Work required:
Write out the material below exactly, with no line missing.

• • • • •

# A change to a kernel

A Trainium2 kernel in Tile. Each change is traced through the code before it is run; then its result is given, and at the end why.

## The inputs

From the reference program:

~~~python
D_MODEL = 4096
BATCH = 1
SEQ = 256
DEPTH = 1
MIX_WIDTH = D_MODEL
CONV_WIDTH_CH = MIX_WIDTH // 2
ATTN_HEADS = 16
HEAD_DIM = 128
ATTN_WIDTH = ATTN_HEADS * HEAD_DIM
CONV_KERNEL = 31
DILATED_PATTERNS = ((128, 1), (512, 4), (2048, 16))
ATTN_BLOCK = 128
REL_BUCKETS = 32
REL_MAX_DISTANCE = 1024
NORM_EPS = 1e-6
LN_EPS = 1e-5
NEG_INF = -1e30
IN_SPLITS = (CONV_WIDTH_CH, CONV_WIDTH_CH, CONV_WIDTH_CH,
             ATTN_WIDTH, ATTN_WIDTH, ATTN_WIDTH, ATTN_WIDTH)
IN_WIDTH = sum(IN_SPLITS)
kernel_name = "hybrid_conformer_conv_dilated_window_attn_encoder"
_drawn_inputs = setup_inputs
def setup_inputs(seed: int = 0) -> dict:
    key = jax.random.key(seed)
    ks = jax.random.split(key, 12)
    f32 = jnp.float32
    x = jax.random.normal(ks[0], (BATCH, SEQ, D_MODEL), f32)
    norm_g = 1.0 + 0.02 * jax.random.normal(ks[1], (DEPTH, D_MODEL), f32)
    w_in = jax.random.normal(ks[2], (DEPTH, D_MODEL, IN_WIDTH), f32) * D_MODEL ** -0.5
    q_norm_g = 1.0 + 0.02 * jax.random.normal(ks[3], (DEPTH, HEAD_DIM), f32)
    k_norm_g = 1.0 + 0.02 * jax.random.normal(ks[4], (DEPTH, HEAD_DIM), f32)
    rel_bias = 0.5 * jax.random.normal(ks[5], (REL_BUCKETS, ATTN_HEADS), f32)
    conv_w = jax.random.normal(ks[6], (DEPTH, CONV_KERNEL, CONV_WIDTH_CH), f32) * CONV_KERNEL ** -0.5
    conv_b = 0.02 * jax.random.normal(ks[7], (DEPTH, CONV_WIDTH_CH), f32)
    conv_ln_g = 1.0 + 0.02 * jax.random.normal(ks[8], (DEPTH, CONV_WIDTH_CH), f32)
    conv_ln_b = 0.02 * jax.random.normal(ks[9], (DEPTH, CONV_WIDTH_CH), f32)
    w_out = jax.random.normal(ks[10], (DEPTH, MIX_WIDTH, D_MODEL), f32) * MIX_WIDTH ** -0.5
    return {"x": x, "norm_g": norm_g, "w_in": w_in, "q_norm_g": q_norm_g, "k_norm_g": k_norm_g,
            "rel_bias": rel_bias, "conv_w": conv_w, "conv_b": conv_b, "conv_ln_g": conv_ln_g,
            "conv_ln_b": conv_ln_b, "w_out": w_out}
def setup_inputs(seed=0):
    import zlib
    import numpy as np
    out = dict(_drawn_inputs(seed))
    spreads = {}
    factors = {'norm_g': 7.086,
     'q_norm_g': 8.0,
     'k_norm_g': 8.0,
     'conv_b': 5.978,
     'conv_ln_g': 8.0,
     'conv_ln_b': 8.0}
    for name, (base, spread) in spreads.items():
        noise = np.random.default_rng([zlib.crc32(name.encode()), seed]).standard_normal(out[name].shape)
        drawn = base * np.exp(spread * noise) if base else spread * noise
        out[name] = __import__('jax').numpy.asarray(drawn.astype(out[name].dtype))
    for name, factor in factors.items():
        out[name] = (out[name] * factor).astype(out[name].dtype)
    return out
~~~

• • • • •

Task answer:
# A change to a kernel

A Trainium2 kernel in Tile. Each change is traced through the code before it is run; then its result is given, and at the end why.

## The inputs

From the reference program:

~~~python
D_MODEL = 4096
BATCH = 1
SEQ = 256
DEPTH = 1
MIX_WIDTH = D_MODEL
CONV_WIDTH_CH = MIX_WIDTH // 2
ATTN_HEADS = 16
HEAD_DIM = 128
ATTN_WIDTH = ATTN_HEADS * HEAD_DIM
CONV_KERNEL = 31
DILATED_PATTERNS = ((128, 1), (512, 4), (2048, 16))
ATTN_BLOCK = 128
REL_BUCKETS = 32
REL_MAX_DISTANCE = 1024
NORM_EPS = 1e-6
LN_EPS = 1e-5
NEG_INF = -1e30
IN_SPLITS = (CONV_WIDTH_CH, CONV_WIDTH_CH, CONV_WIDTH_CH,
             ATTN_WIDTH, ATTN_WIDTH, ATTN_WIDTH, ATTN_WIDTH)
IN_WIDTH = sum(IN_SPLITS)
kernel_name = "hybrid_conformer_conv_dilated_window_attn_encoder"
_drawn_inputs = setup_inputs
def setup_inputs(seed: int = 0) -> dict:
    key = jax.random.key(seed)
    ks = jax.random.split(key, 12)
    f32 = jnp.float32
    x = jax.random.normal(ks[0], (BATCH, SEQ, D_MODEL), f32)
    norm_g = 1.0 + 0.02 * jax.random.normal(ks[1], (DEPTH, D_MODEL), f32)
    w_in = jax.random.normal(ks[2], (DEPTH, D_MODEL, IN_WIDTH), f32) * D_MODEL ** -0.5
    q_norm_g = 1.0 + 0.02 * jax.random.normal(ks[3], (DEPTH, HEAD_DIM), f32)
    k_norm_g = 1.0 + 0.02 * jax.random.normal(ks[4], (DEPTH, HEAD_DIM), f32)
    rel_bias = 0.5 * jax.random.normal(ks[5], (REL_BUCKETS, ATTN_HEADS), f32)
    conv_w = jax.random.normal(ks[6], (DEPTH, CONV_KERNEL, CONV_WIDTH_CH), f32) * CONV_KERNEL ** -0.5
    conv_b = 0.02 * jax.random.normal(ks[7], (DEPTH, CONV_WIDTH_CH), f32)
    conv_ln_g = 1.0 + 0.02 * jax.random.normal(ks[8], (DEPTH, CONV_WIDTH_CH), f32)
    conv_ln_b = 0.02 * jax.random.normal(ks[9], (DEPTH, CONV_WIDTH_CH), f32)
    w_out = jax.random.normal(ks[10], (DEPTH, MIX_WIDTH, D_MODEL), f32) * MIX_WIDTH ** -0.5
    return {"x": x, "norm_g": norm_g, "w_in": w_in, "q_norm_g": q_norm_g, "k_norm_g": k_norm_g,
            "rel_bias": rel_bias, "conv_w": conv_w, "conv_b": conv_b, "conv_ln_g": conv_ln_g,
            "conv_ln_b": conv_ln_b, "w_out": w_out}
def setup_inputs(seed=0):
    import zlib
    import numpy as np
    out = dict(_drawn_inputs(seed))
    spreads = {}
    factors = {'norm_g': 7.086,
     'q_norm_g': 8.0,
     'k_norm_g': 8.0,
     'conv_b': 5.978,
     'conv_ln_g': 8.0,
     'conv_ln_b': 8.0}
    for name, (base, spread) in spreads.items():
        noise = np.random.default_rng([zlib.crc32(name.encode()), seed]).standard_normal(out[name].shape)
        drawn = base * np.exp(spread * noise) if base else spread * noise
        out[name] = __import__('jax').numpy.asarray(drawn.astype(out[name].dtype))
    for name, factor in factors.items():
        out[name] = (out[name] * factor).astype(out[name].dtype)
    return out
~~~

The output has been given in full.